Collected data
* * *

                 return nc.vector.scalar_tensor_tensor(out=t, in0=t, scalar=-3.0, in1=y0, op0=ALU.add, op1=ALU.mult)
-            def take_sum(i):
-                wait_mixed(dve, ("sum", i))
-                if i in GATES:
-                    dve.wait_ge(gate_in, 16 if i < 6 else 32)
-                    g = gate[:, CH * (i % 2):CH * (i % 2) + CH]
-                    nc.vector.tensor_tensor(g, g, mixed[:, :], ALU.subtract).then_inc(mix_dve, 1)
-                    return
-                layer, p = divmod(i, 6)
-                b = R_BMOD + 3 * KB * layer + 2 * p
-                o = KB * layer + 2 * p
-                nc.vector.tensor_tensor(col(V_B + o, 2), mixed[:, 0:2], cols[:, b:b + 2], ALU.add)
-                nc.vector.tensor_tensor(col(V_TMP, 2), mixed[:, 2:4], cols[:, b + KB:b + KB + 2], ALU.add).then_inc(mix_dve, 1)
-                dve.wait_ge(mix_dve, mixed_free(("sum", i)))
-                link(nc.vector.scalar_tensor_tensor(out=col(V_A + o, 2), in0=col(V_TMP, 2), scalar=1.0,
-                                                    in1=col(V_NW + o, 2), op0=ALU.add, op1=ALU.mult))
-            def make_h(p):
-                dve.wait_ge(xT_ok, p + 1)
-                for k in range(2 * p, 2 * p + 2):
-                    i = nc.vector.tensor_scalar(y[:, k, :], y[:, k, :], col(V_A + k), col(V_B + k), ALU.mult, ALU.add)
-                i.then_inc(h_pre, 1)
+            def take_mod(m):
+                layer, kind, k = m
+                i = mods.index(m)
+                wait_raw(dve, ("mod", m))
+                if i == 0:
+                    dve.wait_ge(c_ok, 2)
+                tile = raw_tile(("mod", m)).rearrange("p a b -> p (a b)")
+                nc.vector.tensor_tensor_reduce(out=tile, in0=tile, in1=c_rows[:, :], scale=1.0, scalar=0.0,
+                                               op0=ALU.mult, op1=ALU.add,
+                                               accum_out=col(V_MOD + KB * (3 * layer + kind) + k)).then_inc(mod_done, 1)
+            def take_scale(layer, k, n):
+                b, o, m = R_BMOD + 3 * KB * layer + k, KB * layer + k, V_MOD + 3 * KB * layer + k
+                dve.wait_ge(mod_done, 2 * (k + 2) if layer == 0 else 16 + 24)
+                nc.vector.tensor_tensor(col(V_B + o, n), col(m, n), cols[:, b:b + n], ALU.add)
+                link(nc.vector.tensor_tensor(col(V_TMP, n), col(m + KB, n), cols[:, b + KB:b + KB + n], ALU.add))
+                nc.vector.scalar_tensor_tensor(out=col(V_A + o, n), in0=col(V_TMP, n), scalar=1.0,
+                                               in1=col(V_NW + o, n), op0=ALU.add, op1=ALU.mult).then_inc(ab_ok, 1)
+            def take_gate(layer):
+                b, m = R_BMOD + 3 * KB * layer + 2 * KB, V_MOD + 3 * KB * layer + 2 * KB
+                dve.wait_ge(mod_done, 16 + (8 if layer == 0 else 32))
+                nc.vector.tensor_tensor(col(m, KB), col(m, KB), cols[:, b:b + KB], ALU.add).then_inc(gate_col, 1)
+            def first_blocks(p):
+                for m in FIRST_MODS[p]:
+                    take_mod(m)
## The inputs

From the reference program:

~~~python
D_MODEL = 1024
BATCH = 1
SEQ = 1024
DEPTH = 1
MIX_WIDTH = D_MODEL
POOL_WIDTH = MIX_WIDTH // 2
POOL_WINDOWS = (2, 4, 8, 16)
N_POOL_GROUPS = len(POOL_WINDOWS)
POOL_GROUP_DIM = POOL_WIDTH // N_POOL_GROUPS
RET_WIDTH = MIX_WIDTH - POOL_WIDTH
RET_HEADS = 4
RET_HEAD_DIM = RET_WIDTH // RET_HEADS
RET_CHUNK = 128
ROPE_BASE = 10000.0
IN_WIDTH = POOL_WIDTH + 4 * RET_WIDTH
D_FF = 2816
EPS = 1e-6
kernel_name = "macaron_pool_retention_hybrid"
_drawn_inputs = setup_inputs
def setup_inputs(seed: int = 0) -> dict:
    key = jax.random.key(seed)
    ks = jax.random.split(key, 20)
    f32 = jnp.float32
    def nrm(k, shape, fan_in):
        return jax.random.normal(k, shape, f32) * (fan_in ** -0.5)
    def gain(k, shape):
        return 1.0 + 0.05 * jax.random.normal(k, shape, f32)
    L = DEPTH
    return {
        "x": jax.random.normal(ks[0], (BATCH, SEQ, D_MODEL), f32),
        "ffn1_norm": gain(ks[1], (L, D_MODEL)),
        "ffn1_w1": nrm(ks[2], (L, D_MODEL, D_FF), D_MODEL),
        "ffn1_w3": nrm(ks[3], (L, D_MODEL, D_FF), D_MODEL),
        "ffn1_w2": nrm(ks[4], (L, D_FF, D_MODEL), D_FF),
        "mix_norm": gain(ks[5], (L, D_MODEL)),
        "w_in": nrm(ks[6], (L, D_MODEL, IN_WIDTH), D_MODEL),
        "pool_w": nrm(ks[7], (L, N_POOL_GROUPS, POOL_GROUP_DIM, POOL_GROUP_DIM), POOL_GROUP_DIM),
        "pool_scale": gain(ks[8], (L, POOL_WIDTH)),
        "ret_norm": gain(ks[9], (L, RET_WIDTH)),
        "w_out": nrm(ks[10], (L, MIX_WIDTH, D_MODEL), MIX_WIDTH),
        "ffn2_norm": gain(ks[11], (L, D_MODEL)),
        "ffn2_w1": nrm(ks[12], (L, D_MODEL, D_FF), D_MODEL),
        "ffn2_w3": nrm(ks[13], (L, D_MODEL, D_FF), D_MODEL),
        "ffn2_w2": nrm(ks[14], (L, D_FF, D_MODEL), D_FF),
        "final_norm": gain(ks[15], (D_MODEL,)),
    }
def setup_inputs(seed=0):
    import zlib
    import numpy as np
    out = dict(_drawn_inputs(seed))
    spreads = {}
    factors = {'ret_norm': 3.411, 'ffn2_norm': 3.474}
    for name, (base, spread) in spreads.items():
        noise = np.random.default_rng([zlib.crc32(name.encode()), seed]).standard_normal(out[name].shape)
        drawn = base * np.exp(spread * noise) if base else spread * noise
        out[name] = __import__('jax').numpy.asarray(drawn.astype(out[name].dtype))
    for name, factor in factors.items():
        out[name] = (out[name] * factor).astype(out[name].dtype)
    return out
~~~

* * *

### EXERCISE DESCRIPTION
When a line of the records has the word "mult", pick it out and copy it.

### RESULT OF THIS EXERCISE
                 return nc.vector.scalar_tensor_tensor(out=t, in0=t, scalar=-3.0, in1=y0, op0=ALU.add, op1=ALU.mult)
-                                                    in1=col(V_NW + o, 2), op0=ALU.add, op1=ALU.mult))
-                    i = nc.vector.tensor_scalar(y[:, k, :], y[:, k, :], col(V_A + k), col(V_B + k), ALU.mult, ALU.add)
+                                               op0=ALU.mult, op1=ALU.add,
+                                               in1=col(V_NW + o, n), op0=ALU.add, op1=ALU.mult).then_inc(ab_ok, 1)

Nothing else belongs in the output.